## Supplied material:
====

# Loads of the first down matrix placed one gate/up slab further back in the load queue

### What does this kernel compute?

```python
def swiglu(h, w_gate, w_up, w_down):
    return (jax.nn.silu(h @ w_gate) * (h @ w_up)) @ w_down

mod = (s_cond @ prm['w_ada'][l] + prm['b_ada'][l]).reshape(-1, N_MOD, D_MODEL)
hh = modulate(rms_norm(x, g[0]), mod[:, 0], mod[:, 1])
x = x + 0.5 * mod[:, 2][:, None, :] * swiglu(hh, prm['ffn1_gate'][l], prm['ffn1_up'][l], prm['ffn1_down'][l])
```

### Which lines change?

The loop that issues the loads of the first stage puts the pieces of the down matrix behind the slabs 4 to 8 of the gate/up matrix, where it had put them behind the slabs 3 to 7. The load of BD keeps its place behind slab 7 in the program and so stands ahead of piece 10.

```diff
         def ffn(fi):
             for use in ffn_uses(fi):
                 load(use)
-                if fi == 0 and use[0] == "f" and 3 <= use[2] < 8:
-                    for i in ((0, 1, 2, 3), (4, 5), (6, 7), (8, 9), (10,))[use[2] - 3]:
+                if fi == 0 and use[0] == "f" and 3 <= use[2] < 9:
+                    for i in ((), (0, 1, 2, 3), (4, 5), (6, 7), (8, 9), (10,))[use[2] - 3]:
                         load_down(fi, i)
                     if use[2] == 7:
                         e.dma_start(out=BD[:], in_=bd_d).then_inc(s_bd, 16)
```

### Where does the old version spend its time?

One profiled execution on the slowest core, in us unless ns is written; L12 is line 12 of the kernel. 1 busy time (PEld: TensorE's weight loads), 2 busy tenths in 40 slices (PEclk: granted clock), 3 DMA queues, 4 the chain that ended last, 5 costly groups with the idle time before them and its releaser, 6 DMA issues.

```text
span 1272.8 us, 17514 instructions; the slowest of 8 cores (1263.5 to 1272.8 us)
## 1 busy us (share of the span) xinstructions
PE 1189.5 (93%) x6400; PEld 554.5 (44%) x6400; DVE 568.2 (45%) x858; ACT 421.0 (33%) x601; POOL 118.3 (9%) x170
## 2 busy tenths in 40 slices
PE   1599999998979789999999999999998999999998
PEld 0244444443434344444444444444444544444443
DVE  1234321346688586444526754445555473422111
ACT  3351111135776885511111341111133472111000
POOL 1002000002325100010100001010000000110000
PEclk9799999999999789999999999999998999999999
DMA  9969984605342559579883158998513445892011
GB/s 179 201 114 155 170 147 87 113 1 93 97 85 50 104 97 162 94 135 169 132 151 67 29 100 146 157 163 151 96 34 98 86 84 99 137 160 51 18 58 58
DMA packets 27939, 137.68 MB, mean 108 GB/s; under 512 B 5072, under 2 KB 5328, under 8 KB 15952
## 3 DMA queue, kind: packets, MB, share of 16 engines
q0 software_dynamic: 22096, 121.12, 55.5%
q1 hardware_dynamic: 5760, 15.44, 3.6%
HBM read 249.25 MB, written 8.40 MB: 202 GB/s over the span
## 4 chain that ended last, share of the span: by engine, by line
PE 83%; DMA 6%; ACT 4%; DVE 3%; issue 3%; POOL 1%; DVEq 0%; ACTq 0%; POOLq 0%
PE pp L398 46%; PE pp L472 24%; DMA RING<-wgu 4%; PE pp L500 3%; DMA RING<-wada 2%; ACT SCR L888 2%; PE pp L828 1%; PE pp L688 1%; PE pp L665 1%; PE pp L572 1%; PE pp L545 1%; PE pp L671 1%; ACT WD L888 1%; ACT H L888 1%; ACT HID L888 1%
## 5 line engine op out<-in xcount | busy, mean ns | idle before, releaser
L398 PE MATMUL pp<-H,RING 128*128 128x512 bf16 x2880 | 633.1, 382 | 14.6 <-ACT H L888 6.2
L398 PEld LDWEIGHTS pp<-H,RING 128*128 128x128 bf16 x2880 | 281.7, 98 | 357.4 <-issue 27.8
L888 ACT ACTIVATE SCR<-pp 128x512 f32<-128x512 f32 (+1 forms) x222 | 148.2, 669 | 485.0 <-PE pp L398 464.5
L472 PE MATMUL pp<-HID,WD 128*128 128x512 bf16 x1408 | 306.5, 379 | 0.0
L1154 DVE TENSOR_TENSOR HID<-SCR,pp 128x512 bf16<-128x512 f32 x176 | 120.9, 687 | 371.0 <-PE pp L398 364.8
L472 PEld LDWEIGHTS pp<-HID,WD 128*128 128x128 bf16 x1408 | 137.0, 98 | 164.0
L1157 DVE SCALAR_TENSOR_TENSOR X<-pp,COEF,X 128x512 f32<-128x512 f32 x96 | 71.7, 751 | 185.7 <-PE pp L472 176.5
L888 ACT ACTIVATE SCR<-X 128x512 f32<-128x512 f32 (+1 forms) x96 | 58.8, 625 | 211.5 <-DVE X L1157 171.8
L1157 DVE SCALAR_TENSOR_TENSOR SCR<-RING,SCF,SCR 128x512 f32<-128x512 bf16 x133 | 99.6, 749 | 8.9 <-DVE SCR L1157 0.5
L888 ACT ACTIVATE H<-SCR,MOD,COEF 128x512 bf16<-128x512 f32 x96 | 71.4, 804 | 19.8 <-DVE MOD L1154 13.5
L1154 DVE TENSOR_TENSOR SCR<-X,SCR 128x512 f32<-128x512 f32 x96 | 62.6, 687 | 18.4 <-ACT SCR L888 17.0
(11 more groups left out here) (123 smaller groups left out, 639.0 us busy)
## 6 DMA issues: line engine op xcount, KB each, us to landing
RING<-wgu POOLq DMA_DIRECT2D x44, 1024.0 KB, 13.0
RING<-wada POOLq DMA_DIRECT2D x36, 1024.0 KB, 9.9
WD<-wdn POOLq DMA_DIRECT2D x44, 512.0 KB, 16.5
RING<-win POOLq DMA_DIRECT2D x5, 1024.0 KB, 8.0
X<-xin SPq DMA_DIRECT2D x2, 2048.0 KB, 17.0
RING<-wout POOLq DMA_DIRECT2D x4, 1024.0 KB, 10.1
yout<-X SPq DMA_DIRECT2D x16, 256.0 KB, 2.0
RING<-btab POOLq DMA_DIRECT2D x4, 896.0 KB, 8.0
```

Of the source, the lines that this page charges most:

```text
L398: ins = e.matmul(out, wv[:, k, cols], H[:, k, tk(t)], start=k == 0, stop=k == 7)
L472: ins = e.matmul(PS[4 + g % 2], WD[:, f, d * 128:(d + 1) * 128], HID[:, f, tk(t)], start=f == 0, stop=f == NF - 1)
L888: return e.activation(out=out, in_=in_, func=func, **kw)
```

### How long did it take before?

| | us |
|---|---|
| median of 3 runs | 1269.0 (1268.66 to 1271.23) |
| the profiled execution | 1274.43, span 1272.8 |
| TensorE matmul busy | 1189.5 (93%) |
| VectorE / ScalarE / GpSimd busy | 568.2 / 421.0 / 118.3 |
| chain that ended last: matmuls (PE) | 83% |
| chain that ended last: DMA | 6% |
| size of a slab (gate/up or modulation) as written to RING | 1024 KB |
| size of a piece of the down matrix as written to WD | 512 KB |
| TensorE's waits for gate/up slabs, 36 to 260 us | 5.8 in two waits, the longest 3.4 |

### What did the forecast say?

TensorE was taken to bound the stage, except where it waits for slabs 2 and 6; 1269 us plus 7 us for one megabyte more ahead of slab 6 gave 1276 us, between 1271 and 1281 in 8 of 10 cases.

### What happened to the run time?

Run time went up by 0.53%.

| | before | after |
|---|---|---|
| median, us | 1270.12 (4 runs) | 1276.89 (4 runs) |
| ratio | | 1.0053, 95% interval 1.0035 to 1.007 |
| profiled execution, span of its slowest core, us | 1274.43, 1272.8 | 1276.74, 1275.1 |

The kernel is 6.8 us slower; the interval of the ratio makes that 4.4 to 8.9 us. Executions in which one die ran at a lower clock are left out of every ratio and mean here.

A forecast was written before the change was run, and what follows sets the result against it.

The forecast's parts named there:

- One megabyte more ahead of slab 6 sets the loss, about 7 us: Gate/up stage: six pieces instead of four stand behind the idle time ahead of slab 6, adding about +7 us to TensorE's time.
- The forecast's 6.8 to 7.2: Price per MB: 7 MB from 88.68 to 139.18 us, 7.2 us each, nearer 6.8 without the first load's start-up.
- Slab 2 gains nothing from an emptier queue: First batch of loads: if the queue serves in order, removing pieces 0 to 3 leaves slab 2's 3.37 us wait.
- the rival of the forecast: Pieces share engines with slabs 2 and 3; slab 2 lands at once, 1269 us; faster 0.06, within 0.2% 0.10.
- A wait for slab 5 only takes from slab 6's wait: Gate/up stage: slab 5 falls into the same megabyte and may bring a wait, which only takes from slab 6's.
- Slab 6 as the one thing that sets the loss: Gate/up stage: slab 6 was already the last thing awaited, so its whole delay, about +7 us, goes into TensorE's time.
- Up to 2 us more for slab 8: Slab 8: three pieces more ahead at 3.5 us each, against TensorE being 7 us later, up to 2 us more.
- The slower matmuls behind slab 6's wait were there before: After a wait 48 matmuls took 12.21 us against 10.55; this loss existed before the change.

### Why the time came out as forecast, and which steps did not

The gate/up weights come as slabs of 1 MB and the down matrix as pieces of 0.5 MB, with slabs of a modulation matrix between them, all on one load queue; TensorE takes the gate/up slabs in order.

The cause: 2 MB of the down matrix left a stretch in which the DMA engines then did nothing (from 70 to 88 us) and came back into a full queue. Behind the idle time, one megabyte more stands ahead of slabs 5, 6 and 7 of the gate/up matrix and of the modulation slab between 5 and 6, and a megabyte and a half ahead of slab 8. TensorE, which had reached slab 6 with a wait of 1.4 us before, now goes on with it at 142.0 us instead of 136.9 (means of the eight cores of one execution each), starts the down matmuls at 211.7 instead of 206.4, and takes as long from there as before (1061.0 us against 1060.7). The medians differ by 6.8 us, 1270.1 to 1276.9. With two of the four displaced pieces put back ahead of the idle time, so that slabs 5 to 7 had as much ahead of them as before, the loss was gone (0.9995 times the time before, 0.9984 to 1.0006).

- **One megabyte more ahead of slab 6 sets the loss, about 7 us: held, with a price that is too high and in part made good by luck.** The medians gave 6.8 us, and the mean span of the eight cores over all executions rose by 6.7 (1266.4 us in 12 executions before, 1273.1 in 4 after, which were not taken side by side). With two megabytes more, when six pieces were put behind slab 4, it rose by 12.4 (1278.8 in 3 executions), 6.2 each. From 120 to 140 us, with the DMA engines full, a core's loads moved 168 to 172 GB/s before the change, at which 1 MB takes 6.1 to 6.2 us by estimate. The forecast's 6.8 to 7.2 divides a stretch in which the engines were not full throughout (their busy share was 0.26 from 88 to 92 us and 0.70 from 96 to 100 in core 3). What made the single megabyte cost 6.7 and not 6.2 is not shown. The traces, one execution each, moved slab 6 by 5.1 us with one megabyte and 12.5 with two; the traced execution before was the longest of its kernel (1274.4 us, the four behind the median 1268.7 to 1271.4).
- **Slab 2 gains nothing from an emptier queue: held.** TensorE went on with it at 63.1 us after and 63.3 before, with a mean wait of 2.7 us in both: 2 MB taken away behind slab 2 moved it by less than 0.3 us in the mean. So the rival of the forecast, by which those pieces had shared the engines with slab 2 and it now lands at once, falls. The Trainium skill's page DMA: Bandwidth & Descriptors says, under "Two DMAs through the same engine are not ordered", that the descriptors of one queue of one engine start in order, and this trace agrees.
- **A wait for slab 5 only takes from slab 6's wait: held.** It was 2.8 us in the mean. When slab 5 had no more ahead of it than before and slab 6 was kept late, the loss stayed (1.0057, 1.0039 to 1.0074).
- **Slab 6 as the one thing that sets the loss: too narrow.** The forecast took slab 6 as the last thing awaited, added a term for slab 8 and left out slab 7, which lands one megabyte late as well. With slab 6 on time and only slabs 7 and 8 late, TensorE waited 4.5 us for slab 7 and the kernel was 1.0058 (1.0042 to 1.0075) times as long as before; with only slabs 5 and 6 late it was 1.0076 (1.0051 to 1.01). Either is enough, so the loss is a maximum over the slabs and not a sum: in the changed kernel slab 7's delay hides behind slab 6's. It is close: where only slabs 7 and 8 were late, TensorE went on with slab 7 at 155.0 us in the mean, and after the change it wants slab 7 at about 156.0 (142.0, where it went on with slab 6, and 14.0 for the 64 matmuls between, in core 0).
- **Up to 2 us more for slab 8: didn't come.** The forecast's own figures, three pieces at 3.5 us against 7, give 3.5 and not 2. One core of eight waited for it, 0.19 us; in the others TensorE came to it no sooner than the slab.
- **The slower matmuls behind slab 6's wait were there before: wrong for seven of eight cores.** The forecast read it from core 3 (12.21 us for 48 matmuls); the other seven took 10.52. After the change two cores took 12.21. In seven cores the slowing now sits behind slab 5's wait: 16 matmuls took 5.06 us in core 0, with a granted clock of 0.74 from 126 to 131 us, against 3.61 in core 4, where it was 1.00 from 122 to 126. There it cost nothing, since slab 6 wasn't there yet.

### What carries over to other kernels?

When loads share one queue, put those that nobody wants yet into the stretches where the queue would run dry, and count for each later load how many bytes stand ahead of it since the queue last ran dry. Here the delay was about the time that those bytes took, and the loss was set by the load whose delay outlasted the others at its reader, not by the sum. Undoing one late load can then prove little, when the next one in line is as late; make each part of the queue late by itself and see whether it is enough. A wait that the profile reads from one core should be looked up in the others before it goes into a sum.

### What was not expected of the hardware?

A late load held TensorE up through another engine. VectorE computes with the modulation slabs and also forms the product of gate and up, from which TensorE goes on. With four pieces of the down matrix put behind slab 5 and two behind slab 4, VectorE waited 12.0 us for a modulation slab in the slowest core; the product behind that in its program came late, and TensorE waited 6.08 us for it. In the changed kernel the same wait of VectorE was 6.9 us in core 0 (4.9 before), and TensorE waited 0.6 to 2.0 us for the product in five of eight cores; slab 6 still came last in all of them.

====

Beginning with the line above that contains "TensorE was taken", copy each line exactly up to and including the line that contains "- the rival", and go no further.

## Reply to the task:
TensorE was taken to bound the stage, except where it waits for slabs 2 and 6; 1269 us plus 7 us for one megabyte more ahead of slab 6 gave 1276 us, between 1271 and 1281 in 8 of 10 cases.

### What happened to the run time?

Run time went up by 0.53%.

| | before | after |
|---|---|---|
| median, us | 1270.12 (4 runs) | 1276.89 (4 runs) |
| ratio | | 1.0053, 95% interval 1.0035 to 1.007 |
| profiled execution, span of its slowest core, us | 1274.43, 1272.8 | 1276.74, 1275.1 |

The kernel is 6.8 us slower; the interval of the ratio makes that 4.4 to 8.9 us. Executions in which one die ran at a lower clock are left out of every ratio and mean here.

A forecast was written before the change was run, and what follows sets the result against it.

The forecast's parts named there:

- One megabyte more ahead of slab 6 sets the loss, about 7 us: Gate/up stage: six pieces instead of four stand behind the idle time ahead of slab 6, adding about +7 us to TensorE's time.
- The forecast's 6.8 to 7.2: Price per MB: 7 MB from 88.68 to 139.18 us, 7.2 us each, nearer 6.8 without the first load's start-up.
- Slab 2 gains nothing from an emptier queue: First batch of loads: if the queue serves in order, removing pieces 0 to 3 leaves slab 2's 3.37 us wait.
- the rival of the forecast: Pieces share engines with slabs 2 and 3; slab 2 lands at once, 1269 us; faster 0.06, within 0.2% 0.10.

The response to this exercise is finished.